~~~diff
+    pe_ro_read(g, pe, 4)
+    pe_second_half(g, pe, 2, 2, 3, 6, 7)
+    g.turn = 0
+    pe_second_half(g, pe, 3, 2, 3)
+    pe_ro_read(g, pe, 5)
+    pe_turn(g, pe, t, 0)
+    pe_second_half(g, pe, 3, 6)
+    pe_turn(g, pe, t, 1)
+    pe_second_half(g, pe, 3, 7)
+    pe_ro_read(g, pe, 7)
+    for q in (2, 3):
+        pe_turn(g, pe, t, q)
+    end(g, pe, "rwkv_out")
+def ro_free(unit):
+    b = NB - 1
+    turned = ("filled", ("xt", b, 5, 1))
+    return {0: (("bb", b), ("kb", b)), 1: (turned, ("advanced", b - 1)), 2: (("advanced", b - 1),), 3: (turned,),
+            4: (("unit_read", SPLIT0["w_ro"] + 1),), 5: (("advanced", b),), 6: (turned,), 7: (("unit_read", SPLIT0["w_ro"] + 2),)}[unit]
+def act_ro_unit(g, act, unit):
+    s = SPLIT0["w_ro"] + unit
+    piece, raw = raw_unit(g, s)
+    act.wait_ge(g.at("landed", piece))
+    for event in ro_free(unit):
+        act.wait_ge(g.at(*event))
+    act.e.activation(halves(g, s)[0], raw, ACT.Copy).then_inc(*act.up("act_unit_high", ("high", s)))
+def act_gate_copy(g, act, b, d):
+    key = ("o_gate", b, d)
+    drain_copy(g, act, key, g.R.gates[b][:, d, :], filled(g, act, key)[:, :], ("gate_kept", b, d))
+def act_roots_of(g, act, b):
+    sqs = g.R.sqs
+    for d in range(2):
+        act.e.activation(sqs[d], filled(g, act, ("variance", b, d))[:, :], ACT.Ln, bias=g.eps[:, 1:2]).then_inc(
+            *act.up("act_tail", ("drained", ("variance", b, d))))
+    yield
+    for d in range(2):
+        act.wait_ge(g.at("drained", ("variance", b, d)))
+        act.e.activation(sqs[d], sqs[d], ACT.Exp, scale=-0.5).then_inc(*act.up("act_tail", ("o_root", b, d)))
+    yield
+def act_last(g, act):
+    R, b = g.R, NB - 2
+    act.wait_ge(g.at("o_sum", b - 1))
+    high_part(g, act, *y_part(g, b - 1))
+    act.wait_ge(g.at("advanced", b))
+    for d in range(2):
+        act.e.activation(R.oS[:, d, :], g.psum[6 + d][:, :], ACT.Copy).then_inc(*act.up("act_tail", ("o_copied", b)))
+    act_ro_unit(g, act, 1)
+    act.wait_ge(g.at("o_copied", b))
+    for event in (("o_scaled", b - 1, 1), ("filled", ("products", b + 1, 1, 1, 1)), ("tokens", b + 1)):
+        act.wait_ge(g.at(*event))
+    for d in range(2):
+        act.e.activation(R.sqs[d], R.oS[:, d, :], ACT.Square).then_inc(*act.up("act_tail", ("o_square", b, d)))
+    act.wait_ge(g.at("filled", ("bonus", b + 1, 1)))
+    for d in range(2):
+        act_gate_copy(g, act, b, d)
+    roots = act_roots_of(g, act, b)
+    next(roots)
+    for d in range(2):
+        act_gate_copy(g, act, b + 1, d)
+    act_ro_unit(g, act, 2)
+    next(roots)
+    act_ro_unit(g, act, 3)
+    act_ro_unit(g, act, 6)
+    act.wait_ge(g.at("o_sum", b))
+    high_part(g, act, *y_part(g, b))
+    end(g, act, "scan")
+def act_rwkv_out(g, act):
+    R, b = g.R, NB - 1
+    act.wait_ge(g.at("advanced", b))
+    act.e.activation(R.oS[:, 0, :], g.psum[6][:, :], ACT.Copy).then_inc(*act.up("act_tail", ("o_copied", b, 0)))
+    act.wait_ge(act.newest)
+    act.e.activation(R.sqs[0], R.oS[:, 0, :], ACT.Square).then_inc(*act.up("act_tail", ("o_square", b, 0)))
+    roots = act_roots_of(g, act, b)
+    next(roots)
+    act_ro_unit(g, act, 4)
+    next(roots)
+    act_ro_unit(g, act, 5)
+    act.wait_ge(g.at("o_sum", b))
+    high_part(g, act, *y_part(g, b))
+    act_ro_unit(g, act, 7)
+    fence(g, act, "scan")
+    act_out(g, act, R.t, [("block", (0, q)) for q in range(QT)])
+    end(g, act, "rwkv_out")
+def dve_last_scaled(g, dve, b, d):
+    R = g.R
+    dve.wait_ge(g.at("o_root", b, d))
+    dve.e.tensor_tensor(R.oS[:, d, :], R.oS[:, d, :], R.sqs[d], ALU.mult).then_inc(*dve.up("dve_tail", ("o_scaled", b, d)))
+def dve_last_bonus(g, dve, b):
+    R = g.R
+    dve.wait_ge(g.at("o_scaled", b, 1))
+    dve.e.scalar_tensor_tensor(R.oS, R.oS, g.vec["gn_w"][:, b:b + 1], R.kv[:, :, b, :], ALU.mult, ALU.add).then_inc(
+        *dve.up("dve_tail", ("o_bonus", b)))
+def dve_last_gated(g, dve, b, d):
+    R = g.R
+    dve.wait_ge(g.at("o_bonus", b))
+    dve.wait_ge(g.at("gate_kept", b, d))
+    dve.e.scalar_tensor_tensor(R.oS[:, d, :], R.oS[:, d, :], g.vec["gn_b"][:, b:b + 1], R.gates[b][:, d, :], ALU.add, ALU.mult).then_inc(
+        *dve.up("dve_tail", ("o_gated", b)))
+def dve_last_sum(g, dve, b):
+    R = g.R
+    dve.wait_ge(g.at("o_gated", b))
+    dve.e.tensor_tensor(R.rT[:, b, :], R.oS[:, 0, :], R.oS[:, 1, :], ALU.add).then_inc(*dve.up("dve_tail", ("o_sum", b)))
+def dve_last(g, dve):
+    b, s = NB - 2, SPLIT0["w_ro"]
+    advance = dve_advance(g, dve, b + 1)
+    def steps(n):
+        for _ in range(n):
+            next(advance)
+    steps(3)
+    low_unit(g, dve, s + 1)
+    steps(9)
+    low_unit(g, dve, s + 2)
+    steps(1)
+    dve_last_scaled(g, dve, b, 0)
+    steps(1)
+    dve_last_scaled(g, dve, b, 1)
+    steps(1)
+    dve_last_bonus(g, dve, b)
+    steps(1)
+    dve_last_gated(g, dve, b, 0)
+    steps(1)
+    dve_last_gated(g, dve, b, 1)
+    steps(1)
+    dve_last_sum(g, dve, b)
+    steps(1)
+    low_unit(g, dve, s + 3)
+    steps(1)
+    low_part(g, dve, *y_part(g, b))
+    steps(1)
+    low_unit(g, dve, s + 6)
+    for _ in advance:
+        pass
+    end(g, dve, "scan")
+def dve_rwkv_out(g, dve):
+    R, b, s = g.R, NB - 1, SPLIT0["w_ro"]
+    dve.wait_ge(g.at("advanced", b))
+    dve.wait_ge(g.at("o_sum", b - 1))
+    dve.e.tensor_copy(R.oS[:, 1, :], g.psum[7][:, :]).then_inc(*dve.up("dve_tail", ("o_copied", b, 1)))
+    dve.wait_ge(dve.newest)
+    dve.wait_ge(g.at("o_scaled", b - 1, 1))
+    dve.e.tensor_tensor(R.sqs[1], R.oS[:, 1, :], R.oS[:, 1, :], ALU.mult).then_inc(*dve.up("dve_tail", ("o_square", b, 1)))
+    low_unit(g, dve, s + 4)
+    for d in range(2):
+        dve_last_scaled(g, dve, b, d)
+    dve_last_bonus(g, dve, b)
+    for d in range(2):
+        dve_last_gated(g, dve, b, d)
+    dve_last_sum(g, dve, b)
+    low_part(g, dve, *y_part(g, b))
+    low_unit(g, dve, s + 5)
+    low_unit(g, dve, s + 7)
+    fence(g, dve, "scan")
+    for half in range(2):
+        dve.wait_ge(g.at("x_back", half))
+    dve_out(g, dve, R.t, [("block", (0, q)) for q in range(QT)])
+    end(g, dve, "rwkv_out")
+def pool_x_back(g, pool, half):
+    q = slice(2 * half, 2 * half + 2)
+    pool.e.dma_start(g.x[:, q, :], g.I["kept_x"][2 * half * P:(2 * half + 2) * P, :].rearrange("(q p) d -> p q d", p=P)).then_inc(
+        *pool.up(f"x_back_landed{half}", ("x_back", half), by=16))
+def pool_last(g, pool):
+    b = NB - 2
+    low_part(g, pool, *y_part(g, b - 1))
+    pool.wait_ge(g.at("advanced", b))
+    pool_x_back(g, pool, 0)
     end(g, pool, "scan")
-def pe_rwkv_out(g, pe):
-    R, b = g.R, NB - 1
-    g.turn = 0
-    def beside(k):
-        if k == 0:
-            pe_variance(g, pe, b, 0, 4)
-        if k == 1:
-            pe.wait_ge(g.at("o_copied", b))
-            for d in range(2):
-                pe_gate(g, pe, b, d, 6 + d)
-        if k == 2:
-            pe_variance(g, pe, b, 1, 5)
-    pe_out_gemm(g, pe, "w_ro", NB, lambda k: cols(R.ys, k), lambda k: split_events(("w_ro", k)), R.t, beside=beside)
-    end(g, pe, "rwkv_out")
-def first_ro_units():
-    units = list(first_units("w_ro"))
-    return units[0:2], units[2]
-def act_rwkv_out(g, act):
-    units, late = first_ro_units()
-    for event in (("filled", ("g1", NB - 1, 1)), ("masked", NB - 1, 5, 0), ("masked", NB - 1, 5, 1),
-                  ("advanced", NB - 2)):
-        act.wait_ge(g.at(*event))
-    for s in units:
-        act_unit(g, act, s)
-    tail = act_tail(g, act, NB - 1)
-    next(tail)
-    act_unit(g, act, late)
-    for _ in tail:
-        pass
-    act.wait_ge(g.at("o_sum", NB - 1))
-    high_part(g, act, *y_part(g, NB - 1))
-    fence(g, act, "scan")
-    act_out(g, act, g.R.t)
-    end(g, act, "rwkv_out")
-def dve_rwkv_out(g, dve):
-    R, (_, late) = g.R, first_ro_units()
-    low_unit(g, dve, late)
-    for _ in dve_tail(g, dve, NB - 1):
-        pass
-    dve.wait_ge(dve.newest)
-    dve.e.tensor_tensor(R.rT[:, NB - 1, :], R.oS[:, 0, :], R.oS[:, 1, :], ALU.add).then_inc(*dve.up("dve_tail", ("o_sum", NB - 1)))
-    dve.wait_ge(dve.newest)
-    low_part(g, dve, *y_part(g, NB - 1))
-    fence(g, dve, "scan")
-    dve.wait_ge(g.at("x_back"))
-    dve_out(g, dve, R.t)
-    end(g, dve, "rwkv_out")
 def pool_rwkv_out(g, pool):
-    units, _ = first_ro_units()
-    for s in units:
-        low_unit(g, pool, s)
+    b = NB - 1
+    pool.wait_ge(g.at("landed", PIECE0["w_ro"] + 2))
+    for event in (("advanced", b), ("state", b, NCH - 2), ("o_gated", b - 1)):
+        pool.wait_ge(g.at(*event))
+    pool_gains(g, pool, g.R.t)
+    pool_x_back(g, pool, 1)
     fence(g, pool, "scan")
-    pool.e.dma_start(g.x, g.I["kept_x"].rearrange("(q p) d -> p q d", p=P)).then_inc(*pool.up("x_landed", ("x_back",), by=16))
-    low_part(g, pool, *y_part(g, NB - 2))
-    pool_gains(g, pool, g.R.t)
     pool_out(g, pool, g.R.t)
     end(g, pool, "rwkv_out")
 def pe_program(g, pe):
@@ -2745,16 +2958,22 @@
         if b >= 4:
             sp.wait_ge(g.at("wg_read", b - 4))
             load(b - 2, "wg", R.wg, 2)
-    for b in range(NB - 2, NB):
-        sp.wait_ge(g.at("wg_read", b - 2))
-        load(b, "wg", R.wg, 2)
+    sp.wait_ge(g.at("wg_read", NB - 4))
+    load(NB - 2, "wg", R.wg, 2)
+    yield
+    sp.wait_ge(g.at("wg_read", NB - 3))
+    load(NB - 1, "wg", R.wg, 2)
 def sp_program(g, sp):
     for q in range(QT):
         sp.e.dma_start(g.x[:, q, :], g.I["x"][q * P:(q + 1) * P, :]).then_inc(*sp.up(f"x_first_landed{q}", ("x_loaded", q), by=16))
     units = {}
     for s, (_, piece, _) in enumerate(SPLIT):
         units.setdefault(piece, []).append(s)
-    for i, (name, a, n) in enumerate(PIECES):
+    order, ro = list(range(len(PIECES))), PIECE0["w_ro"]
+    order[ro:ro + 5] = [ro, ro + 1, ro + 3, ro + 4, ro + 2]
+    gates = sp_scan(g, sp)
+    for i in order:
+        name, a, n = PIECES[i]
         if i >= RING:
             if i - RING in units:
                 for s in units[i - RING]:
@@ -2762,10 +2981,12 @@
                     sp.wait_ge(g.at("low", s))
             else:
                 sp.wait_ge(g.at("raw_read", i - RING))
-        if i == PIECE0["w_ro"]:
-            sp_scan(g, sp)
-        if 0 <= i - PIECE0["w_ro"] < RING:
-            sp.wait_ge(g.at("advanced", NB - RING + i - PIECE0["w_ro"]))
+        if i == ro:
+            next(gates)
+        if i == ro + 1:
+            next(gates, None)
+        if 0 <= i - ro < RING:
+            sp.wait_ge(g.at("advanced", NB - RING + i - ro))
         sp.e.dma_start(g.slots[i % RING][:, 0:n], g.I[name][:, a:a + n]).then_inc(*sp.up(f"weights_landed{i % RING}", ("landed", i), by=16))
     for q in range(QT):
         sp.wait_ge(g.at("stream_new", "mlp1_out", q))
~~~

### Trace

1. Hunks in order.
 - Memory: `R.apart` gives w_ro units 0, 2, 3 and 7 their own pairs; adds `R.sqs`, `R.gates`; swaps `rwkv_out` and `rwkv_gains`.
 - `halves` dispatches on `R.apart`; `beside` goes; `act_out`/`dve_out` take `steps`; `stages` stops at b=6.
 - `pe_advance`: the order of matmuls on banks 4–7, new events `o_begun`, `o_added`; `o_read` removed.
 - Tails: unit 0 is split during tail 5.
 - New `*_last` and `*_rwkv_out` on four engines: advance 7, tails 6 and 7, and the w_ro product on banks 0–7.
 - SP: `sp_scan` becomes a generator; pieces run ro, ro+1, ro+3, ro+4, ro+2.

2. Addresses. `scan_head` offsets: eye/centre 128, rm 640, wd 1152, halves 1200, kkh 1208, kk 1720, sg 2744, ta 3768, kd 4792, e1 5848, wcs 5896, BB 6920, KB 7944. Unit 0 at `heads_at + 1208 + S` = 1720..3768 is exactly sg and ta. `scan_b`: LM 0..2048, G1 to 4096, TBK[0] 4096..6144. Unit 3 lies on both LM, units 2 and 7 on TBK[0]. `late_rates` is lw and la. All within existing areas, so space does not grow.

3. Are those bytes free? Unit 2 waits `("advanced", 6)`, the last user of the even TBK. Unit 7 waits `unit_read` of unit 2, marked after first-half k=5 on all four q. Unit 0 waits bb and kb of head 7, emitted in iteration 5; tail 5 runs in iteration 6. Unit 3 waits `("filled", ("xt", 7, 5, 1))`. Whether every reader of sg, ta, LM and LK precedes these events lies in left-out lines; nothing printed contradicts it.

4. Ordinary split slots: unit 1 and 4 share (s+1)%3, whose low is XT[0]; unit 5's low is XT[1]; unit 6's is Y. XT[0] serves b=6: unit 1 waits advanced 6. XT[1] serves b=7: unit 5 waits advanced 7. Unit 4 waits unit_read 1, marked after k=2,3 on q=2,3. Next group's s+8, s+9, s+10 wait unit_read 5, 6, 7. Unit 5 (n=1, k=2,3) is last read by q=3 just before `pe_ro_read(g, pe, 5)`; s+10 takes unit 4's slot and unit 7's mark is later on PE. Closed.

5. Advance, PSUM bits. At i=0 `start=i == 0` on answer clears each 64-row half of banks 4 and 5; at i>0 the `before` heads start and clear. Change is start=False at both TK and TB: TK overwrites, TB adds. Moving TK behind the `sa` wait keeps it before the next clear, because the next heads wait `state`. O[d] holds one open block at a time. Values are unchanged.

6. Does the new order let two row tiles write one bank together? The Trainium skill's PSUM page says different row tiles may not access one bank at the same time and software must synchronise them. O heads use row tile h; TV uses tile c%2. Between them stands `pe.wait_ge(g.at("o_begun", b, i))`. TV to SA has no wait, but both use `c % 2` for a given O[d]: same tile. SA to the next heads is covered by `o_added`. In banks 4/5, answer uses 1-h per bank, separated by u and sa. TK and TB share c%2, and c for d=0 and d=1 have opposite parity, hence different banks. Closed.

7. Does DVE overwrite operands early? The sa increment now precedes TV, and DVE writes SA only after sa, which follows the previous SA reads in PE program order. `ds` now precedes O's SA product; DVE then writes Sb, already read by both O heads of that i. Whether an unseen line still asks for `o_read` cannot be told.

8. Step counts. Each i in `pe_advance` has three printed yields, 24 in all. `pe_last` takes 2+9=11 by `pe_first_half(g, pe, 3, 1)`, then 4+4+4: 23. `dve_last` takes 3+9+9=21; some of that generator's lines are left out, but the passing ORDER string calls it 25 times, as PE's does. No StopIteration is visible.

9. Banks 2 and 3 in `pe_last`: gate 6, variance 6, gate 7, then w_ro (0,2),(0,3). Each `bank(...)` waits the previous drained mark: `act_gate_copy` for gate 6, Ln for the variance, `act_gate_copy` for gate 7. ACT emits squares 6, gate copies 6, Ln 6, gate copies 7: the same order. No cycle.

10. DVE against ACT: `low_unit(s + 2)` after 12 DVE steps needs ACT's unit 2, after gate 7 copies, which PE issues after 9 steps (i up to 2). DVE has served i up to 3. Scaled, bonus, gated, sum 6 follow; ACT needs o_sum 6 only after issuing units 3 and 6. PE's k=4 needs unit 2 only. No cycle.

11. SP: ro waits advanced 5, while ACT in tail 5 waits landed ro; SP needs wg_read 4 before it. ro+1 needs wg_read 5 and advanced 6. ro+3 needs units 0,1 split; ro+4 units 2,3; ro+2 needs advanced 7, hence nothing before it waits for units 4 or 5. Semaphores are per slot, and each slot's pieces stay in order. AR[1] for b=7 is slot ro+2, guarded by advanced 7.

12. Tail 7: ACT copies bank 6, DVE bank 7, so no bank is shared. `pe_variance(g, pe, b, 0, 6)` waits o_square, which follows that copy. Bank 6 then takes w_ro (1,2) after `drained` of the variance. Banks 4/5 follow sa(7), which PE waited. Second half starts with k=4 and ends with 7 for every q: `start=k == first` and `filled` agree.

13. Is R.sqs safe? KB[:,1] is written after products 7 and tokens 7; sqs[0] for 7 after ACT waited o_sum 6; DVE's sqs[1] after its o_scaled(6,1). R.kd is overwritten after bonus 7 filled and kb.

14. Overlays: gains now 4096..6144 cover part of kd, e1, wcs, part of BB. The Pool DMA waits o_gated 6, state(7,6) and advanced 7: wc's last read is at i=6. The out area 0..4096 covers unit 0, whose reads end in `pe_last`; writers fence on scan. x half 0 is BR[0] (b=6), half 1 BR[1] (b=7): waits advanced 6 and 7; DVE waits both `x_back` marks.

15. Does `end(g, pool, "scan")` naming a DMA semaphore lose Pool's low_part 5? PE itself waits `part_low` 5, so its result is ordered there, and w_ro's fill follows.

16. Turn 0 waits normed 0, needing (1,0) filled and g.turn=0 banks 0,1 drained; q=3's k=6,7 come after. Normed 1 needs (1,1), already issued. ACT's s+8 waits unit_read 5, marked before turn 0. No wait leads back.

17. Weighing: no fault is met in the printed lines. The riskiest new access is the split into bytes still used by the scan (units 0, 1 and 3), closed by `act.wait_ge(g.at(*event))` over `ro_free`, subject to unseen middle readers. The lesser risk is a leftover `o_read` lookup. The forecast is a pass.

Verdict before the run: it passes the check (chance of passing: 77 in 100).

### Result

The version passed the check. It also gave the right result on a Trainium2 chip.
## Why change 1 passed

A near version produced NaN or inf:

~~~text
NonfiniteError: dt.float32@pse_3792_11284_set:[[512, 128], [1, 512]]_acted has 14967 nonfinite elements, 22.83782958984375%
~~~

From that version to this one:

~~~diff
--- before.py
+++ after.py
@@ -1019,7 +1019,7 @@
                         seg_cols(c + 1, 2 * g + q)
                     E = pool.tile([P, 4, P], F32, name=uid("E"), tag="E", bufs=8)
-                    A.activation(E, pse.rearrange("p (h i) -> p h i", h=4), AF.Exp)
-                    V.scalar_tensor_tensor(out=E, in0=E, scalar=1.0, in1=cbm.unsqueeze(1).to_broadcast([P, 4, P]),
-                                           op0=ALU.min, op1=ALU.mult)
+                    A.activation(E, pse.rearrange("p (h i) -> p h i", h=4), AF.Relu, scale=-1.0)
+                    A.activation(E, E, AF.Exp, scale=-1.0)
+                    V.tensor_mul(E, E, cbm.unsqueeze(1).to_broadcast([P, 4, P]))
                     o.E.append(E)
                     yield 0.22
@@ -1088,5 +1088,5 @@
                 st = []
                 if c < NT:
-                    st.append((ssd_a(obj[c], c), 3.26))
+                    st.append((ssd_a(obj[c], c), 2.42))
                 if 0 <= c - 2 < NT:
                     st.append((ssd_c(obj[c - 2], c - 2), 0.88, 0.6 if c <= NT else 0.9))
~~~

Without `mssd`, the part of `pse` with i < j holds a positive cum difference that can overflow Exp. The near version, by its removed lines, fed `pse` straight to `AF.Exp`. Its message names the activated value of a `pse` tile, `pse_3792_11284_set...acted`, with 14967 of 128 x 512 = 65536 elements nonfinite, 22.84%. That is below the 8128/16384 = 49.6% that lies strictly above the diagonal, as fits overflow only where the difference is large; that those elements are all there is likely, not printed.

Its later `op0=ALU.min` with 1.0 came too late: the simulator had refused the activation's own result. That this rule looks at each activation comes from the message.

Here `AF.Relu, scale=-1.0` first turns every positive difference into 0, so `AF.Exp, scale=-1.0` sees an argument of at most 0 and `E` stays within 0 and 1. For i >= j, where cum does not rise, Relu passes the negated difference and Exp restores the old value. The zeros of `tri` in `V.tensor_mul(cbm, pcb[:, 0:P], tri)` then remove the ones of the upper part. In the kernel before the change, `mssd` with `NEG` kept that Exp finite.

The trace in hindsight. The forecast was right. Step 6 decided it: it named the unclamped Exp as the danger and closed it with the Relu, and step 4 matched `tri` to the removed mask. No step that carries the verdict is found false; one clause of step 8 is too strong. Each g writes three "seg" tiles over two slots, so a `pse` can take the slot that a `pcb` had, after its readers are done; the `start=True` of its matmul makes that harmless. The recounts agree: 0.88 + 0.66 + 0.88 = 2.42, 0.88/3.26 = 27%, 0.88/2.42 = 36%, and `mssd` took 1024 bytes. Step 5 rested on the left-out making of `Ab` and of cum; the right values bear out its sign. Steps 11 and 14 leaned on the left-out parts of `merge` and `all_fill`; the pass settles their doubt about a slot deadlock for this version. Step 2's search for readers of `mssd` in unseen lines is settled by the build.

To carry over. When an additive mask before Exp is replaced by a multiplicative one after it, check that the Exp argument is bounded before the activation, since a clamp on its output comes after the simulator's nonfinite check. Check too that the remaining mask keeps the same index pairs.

* * * * *

**TASK BRIEF**
Reproduce, character for character, only the lines of the preceding data that start at the line with "6. Does the" and end at the line with "7. Does DVE", both included.

**THE ANSWER**
6. Does the new order let two row tiles write one bank together? The Trainium skill's PSUM page says different row tiles may not access one bank at the same time and software must synchronise them. O heads use row tile h; TV uses tile c%2. Between them stands `pe.wait_ge(g.at("o_begun", b, i))`. TV to SA has no wait, but both use `c % 2` for a given O[d]: same tile. SA to the next heads is covered by `o_added`. In banks 4/5, answer uses 1-h per bank, separated by u and sa. TK and TB share c%2, and c for d=0 and d=1 have opposite parity, hence different banks. Closed.

7. Does DVE overwrite operands early? The sa increment now precedes TV, and DVE writes SA only after sa, which follows the previous SA reads in PE program order. `ds` now precedes O's SA product; DVE then writes Sb, already read by both O heads of that i. Whether an unseen line still asks for `o_read` cannot be told.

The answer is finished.